■ ABOUT THIS TASK: Wherever the word "NKEYS" shows up in the data, report the line it sits in.

■ SUPPLIED DATA:
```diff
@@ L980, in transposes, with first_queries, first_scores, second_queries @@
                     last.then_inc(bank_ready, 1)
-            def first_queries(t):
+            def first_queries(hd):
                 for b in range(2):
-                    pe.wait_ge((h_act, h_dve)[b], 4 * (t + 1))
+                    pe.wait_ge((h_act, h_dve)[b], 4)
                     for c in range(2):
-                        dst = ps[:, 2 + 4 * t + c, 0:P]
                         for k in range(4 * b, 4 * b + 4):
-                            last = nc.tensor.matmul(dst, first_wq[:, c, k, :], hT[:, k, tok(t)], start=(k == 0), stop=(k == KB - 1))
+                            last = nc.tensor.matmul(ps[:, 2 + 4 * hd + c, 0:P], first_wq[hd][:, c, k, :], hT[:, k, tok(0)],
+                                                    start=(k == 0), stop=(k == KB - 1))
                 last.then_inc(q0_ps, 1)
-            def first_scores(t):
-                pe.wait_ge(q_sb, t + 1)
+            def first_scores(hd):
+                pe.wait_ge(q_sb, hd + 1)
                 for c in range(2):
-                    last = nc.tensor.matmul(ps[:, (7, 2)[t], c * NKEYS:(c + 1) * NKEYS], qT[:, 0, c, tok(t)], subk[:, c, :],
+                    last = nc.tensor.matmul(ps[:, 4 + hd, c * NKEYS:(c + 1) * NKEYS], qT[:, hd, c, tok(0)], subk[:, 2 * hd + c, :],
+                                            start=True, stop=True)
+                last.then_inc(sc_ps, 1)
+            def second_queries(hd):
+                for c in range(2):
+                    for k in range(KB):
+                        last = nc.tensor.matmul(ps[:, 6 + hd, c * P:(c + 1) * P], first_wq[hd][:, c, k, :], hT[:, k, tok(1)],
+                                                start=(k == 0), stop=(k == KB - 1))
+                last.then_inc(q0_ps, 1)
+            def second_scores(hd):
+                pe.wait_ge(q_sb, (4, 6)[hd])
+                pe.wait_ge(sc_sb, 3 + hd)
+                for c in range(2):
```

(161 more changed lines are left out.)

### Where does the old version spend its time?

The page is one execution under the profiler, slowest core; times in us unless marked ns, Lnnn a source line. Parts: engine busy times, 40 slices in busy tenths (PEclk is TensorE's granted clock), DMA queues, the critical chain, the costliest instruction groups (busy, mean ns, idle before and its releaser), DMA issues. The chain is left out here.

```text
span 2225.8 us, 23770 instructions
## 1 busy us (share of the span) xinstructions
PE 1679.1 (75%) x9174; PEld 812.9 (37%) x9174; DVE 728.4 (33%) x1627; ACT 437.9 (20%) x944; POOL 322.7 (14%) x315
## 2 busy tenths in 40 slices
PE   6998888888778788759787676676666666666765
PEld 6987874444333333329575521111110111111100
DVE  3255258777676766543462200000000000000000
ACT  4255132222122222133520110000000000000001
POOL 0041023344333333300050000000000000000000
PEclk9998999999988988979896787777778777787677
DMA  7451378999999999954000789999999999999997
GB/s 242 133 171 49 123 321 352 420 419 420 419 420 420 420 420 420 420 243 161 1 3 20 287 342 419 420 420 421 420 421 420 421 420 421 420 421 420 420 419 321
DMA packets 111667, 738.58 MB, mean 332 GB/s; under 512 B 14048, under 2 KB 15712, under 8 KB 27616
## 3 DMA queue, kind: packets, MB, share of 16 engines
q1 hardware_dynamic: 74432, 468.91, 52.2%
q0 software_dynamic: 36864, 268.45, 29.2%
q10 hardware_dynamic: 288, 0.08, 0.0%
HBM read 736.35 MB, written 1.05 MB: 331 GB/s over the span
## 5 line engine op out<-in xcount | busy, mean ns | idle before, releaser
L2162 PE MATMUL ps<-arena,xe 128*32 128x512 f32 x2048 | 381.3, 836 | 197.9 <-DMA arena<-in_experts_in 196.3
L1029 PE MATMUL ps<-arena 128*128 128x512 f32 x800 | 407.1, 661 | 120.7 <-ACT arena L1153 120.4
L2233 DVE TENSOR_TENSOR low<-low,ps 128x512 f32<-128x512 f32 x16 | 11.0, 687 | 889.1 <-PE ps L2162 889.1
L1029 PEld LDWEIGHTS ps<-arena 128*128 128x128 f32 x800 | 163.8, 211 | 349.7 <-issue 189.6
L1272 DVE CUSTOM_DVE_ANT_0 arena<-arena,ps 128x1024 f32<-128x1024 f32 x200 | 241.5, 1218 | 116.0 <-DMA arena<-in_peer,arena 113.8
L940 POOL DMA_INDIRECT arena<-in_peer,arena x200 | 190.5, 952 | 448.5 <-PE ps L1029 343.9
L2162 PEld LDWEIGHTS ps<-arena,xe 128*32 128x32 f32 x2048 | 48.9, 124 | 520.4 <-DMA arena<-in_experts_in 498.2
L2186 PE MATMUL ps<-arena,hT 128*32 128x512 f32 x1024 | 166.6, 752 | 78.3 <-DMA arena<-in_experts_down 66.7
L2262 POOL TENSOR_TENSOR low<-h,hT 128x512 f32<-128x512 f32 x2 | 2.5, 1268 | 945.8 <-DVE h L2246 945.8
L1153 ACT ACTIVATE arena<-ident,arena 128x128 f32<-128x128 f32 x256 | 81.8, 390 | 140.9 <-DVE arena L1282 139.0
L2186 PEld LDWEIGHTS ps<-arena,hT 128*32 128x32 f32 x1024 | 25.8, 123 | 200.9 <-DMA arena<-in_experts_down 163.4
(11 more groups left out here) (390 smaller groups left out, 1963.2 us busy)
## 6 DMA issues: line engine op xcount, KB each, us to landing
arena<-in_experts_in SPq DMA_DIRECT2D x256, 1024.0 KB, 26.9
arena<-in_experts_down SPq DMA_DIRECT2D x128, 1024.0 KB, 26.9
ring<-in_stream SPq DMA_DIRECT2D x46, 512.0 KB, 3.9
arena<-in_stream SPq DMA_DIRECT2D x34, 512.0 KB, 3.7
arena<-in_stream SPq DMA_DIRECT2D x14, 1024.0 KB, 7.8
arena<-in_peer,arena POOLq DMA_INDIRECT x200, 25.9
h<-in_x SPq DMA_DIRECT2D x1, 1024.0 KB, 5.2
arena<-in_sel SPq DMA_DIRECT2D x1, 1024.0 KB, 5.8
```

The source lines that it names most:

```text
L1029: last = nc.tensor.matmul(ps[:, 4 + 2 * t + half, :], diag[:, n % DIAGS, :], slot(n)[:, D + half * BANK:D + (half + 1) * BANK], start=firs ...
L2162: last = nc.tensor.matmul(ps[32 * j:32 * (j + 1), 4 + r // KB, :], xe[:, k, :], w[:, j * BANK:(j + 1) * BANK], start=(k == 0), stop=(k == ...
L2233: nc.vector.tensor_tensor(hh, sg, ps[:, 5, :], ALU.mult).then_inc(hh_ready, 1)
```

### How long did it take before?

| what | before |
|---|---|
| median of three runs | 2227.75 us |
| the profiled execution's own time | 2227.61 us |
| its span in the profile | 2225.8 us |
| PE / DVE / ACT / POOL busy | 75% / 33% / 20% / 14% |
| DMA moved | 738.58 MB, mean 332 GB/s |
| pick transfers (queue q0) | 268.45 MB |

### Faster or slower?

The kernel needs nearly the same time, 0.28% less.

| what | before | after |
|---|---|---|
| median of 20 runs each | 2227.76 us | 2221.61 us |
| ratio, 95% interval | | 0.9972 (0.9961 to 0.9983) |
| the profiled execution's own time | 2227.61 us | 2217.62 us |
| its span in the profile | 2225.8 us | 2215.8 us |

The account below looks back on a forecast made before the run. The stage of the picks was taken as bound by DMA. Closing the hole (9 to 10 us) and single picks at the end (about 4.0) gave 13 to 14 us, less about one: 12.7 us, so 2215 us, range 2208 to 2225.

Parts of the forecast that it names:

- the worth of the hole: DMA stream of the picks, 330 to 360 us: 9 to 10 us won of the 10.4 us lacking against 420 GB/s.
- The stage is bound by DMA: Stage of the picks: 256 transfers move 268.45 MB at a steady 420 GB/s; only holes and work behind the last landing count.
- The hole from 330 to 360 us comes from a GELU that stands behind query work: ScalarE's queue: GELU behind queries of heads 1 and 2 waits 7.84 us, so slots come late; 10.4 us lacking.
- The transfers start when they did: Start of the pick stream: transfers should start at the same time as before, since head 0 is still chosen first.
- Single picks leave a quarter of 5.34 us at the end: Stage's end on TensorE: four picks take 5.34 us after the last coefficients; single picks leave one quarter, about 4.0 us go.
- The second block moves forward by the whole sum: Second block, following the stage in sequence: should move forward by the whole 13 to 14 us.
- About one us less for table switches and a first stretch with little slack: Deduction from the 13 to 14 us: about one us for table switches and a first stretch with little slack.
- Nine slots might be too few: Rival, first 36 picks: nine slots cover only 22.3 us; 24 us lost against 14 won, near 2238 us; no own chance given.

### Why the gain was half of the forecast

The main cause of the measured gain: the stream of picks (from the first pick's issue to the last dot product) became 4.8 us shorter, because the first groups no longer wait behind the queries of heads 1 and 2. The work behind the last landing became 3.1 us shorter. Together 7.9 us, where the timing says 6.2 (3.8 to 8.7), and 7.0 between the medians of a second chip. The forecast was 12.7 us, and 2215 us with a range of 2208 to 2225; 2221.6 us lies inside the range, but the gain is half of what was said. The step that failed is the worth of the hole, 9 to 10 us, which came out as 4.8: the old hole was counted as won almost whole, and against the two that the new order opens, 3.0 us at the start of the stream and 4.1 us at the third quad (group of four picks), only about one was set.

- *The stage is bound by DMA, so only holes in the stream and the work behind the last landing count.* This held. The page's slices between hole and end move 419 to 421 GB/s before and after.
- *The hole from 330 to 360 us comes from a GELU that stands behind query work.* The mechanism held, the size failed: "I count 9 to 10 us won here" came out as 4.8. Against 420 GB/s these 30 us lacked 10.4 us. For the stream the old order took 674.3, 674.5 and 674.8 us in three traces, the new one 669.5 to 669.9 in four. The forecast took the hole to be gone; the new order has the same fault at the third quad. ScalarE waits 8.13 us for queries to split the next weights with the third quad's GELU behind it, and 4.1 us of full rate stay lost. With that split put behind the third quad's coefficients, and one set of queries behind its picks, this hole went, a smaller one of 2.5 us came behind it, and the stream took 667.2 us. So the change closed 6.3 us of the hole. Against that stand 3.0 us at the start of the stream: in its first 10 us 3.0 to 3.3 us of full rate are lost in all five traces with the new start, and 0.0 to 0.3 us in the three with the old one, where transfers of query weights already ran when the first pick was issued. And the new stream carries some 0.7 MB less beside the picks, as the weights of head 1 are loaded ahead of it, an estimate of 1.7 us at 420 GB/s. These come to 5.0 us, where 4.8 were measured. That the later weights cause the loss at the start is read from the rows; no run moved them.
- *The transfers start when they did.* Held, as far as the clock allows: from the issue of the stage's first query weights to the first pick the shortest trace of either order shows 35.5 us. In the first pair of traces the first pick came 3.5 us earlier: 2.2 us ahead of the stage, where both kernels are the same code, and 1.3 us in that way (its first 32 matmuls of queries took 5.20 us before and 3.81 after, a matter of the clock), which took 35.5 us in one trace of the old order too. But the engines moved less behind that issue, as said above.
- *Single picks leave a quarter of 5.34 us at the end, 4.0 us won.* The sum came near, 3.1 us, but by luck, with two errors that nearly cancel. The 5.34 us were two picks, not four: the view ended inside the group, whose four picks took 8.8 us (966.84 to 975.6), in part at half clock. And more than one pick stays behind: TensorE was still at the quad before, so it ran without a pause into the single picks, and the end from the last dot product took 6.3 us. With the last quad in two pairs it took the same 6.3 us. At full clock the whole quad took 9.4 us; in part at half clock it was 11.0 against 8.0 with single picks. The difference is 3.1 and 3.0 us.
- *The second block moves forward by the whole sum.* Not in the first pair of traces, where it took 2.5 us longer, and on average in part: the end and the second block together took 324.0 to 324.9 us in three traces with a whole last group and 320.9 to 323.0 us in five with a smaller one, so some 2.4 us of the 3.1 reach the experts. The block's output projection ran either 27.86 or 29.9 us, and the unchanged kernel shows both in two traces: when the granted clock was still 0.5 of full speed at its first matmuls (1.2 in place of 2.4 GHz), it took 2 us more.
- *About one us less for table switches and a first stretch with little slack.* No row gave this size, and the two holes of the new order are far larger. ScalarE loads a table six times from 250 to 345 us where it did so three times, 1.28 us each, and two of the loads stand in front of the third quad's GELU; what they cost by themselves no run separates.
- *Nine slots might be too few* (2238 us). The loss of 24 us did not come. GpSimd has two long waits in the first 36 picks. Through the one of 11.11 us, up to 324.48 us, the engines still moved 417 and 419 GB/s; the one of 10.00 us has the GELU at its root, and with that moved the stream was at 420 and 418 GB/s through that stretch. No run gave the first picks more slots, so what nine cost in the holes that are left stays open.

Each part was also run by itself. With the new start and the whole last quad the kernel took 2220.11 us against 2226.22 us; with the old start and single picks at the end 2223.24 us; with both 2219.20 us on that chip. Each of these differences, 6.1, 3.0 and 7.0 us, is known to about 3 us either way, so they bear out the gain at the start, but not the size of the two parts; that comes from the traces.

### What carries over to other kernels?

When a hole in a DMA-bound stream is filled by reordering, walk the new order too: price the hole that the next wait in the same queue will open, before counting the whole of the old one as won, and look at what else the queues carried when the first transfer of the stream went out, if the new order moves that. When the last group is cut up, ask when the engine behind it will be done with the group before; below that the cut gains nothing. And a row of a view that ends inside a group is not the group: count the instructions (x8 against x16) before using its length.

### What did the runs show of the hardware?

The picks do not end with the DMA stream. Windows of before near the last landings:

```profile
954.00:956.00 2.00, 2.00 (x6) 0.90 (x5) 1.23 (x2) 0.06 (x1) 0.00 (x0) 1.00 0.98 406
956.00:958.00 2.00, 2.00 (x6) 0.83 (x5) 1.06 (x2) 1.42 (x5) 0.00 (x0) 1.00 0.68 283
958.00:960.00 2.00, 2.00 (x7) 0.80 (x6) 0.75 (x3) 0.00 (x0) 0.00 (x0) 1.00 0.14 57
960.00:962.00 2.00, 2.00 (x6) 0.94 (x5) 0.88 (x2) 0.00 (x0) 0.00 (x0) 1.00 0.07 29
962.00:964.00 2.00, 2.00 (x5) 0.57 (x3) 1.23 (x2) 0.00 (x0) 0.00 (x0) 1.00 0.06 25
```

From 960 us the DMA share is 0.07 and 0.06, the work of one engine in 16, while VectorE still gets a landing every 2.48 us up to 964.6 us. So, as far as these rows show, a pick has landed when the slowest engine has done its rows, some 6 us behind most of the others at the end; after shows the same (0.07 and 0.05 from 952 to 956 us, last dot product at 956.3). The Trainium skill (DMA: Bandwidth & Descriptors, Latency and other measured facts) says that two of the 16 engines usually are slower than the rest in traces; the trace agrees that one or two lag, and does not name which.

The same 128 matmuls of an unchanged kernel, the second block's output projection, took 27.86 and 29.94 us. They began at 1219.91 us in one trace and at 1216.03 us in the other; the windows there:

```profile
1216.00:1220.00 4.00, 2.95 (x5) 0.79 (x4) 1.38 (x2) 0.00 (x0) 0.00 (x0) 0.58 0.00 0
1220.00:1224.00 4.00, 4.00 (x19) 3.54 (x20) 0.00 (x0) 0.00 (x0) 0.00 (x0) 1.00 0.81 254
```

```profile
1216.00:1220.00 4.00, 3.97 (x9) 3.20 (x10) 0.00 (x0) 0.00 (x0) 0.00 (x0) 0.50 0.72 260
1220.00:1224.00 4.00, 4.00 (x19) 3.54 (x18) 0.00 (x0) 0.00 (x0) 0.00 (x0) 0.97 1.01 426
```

■ SOLUTION TO THIS TASK:
-                    last = nc.tensor.matmul(ps[:, (7, 2)[t], c * NKEYS:(c + 1) * NKEYS], qT[:, 0, c, tok(t)], subk[:, c, :],
+                    last = nc.tensor.matmul(ps[:, 4 + hd, c * NKEYS:(c + 1) * NKEYS], qT[:, hd, c, tok(0)], subk[:, 2 * hd + c, :],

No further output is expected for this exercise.